— Records for the task —
- - - -

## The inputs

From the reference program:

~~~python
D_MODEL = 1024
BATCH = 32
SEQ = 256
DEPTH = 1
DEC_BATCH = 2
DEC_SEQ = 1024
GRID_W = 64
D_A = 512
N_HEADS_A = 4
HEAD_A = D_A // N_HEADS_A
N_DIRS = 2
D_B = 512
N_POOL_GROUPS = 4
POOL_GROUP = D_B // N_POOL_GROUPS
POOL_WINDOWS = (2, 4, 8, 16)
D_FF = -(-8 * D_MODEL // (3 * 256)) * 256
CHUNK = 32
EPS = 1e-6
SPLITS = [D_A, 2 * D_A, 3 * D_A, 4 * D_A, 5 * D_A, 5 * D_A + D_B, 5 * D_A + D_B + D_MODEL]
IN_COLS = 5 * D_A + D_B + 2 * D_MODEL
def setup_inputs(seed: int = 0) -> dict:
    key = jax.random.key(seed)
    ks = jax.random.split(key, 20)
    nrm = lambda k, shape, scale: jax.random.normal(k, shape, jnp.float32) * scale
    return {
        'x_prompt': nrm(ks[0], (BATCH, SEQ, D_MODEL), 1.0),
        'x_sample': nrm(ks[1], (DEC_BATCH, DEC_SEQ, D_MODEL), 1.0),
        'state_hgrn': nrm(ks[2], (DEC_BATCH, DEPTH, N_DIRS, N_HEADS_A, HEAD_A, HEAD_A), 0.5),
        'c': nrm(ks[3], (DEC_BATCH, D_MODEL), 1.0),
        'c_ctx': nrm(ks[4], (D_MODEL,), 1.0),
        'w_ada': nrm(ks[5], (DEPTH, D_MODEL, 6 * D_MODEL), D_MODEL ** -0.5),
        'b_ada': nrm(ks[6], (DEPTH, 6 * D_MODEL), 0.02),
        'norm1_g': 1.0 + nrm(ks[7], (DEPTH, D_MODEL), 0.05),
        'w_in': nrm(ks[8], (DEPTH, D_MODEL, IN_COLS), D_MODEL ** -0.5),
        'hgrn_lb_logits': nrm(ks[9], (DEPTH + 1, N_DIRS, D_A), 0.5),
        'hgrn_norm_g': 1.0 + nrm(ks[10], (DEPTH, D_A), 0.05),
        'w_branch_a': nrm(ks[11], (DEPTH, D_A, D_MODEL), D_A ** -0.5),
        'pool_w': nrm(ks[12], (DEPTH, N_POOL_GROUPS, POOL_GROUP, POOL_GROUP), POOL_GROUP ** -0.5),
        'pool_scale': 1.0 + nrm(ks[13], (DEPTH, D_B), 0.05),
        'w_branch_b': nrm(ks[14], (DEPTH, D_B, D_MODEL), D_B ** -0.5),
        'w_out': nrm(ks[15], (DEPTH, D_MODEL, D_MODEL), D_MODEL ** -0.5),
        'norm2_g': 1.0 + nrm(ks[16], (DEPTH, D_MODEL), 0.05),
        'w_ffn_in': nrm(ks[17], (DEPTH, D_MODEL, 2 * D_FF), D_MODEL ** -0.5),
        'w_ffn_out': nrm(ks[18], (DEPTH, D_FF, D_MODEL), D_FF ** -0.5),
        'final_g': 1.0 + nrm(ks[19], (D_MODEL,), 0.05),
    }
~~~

- - - -

— What needs to be done —
Select and copy every line from the records that includes the word "random".

— Response box —
    key = jax.random.key(seed)
    ks = jax.random.split(key, 20)
    nrm = lambda k, shape, scale: jax.random.normal(k, shape, jnp.float32) * scale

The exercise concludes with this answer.